[Dataset entries]
▬▬▬▬▬▬

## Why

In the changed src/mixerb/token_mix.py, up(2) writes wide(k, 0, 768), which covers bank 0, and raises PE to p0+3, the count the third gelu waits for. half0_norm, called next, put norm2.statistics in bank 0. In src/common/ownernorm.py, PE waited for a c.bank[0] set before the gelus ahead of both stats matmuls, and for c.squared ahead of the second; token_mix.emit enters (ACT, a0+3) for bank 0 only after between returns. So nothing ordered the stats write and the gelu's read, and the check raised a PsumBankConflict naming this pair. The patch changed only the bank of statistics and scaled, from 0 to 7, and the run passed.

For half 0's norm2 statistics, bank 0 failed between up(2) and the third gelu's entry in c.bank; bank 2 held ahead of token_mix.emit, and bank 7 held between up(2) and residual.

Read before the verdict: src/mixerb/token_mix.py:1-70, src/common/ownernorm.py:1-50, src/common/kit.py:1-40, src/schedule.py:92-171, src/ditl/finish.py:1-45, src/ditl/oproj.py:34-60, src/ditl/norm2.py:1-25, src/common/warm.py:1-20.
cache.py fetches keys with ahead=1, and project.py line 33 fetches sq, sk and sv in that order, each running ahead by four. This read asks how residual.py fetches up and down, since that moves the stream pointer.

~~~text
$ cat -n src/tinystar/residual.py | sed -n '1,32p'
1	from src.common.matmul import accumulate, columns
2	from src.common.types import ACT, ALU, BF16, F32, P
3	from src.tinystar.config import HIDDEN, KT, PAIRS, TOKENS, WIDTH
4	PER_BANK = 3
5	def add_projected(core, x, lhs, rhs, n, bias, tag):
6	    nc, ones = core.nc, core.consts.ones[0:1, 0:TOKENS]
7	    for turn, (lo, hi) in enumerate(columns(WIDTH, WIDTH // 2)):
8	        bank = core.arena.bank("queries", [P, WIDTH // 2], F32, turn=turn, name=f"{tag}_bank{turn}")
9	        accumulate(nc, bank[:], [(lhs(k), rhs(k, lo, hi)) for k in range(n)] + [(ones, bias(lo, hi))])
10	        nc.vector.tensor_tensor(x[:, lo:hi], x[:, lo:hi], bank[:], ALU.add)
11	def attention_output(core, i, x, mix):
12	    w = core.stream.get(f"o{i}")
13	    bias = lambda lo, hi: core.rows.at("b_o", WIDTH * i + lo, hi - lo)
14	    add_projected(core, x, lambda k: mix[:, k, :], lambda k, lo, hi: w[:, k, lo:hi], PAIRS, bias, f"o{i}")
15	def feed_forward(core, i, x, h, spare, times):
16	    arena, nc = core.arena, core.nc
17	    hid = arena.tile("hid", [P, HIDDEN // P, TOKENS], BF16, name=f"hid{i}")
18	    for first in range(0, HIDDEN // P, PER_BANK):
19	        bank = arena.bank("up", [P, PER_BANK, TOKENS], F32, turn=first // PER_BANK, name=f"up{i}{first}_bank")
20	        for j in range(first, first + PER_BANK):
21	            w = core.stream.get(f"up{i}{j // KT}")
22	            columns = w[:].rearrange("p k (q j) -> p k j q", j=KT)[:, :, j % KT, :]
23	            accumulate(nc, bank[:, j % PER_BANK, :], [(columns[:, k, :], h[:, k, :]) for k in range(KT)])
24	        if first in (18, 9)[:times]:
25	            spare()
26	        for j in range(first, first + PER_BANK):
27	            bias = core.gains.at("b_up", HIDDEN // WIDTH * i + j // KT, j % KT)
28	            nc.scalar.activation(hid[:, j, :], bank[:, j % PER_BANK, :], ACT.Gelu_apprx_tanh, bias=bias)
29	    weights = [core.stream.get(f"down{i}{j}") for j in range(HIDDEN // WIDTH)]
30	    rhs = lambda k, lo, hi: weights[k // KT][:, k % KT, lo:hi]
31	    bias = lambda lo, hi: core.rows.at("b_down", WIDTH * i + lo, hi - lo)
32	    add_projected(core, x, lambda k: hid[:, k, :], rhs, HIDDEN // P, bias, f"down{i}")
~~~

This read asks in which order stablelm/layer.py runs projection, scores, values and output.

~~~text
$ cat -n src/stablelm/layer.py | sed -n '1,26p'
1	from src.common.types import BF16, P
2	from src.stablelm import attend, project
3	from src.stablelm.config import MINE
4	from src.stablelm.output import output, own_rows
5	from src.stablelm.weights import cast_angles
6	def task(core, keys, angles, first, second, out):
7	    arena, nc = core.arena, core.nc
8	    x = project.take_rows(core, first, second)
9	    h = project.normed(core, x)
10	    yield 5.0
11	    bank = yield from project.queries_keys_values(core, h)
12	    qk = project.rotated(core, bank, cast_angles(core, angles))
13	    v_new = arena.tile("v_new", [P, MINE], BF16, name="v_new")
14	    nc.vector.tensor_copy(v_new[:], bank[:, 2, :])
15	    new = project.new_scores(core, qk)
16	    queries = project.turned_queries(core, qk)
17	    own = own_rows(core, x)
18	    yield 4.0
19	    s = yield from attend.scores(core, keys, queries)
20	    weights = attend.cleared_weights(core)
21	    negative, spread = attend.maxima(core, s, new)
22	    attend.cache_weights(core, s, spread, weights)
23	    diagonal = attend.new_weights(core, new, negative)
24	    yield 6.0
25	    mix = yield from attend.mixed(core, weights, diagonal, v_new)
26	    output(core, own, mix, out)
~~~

▬▬▬▬▬▬

▶ **The task**
Could you transcribe all of the entries exactly, leaving nothing out?

▶ **Response to this task**
## Why

In the changed src/mixerb/token_mix.py, up(2) writes wide(k, 0, 768), which covers bank 0, and raises PE to p0+3, the count the third gelu waits for. half0_norm, called next, put norm2.statistics in bank 0. In src/common/ownernorm.py, PE waited for a c.bank[0] set before the gelus ahead of both stats matmuls, and for c.squared ahead of the second; token_mix.emit enters (ACT, a0+3) for bank 0 only after between returns. So nothing ordered the stats write and the gelu's read, and the check raised a PsumBankConflict naming this pair. The patch changed only the bank of statistics and scaled, from 0 to 7, and the run passed.

For half 0's norm2 statistics, bank 0 failed between up(2) and the third gelu's entry in c.bank; bank 2 held ahead of token_mix.emit, and bank 7 held between up(2) and residual.

Read before the verdict: src/mixerb/token_mix.py:1-70, src/common/ownernorm.py:1-50, src/common/kit.py:1-40, src/schedule.py:92-171, src/ditl/finish.py:1-45, src/ditl/oproj.py:34-60, src/ditl/norm2.py:1-25, src/common/warm.py:1-20.
cache.py fetches keys with ahead=1, and project.py line 33 fetches sq, sk and sv in that order, each running ahead by four. This read asks how residual.py fetches up and down, since that moves the stream pointer.

~~~text
$ cat -n src/tinystar/residual.py | sed -n '1,32p'
1	from src.common.matmul import accumulate, columns
2	from src.common.types import ACT, ALU, BF16, F32, P
3	from src.tinystar.config import HIDDEN, KT, PAIRS, TOKENS, WIDTH
4	PER_BANK = 3
5	def add_projected(core, x, lhs, rhs, n, bias, tag):
6	    nc, ones = core.nc, core.consts.ones[0:1, 0:TOKENS]
7	    for turn, (lo, hi) in enumerate(columns(WIDTH, WIDTH // 2)):
8	        bank = core.arena.bank("queries", [P, WIDTH // 2], F32, turn=turn, name=f"{tag}_bank{turn}")
9	        accumulate(nc, bank[:], [(lhs(k), rhs(k, lo, hi)) for k in range(n)] + [(ones, bias(lo, hi))])
10	        nc.vector.tensor_tensor(x[:, lo:hi], x[:, lo:hi], bank[:], ALU.add)
11	def attention_output(core, i, x, mix):
12	    w = core.stream.get(f"o{i}")
13	    bias = lambda lo, hi: core.rows.at("b_o", WIDTH * i + lo, hi - lo)
14	    add_projected(core, x, lambda k: mix[:, k, :], lambda k, lo, hi: w[:, k, lo:hi], PAIRS, bias, f"o{i}")
15	def feed_forward(core, i, x, h, spare, times):
16	    arena, nc = core.arena, core.nc
17	    hid = arena.tile("hid", [P, HIDDEN // P, TOKENS], BF16, name=f"hid{i}")
18	    for first in range(0, HIDDEN // P, PER_BANK):
19	        bank = arena.bank("up", [P, PER_BANK, TOKENS], F32, turn=first // PER_BANK, name=f"up{i}{first}_bank")
20	        for j in range(first, first + PER_BANK):
21	            w = core.stream.get(f"up{i}{j // KT}")
22	            columns = w[:].rearrange("p k (q j) -> p k j q", j=KT)[:, :, j % KT, :]
23	            accumulate(nc, bank[:, j % PER_BANK, :], [(columns[:, k, :], h[:, k, :]) for k in range(KT)])
24	        if first in (18, 9)[:times]:
25	            spare()
26	        for j in range(first, first + PER_BANK):
27	            bias = core.gains.at("b_up", HIDDEN // WIDTH * i + j // KT, j % KT)
28	            nc.scalar.activation(hid[:, j, :], bank[:, j % PER_BANK, :], ACT.Gelu_apprx_tanh, bias=bias)
29	    weights = [core.stream.get(f"down{i}{j}") for j in range(HIDDEN // WIDTH)]
30	    rhs = lambda k, lo, hi: weights[k // KT][:, k % KT, lo:hi]
31	    bias = lambda lo, hi: core.rows.at("b_down", WIDTH * i + lo, hi - lo)
32	    add_projected(core, x, lambda k: hid[:, k, :], rhs, HIDDEN // P, bias, f"down{i}")
~~~

This read asks in which order stablelm/layer.py runs projection, scores, values and output.

~~~text
$ cat -n src/stablelm/layer.py | sed -n '1,26p'
1	from src.common.types import BF16, P
2	from src.stablelm import attend, project
3	from src.stablelm.config import MINE
4	from src.stablelm.output import output, own_rows
5	from src.stablelm.weights import cast_angles
6	def task(core, keys, angles, first, second, out):
7	    arena, nc = core.arena, core.nc
8	    x = project.take_rows(core, first, second)
9	    h = project.normed(core, x)
10	    yield 5.0
11	    bank = yield from project.queries_keys_values(core, h)
12	    qk = project.rotated(core, bank, cast_angles(core, angles))
13	    v_new = arena.tile("v_new", [P, MINE], BF16, name="v_new")
14	    nc.vector.tensor_copy(v_new[:], bank[:, 2, :])
15	    new = project.new_scores(core, qk)
16	    queries = project.turned_queries(core, qk)
17	    own = own_rows(core, x)
18	    yield 4.0
19	    s = yield from attend.scores(core, keys, queries)
20	    weights = attend.cleared_weights(core)
21	    negative, spread = attend.maxima(core, s, new)
22	    attend.cache_weights(core, s, spread, weights)
23	    diagonal = attend.new_weights(core, new, negative)
24	    yield 6.0
25	    mix = yield from attend.mixed(core, weights, diagonal, v_new)
26	    output(core, own, mix, out)
~~~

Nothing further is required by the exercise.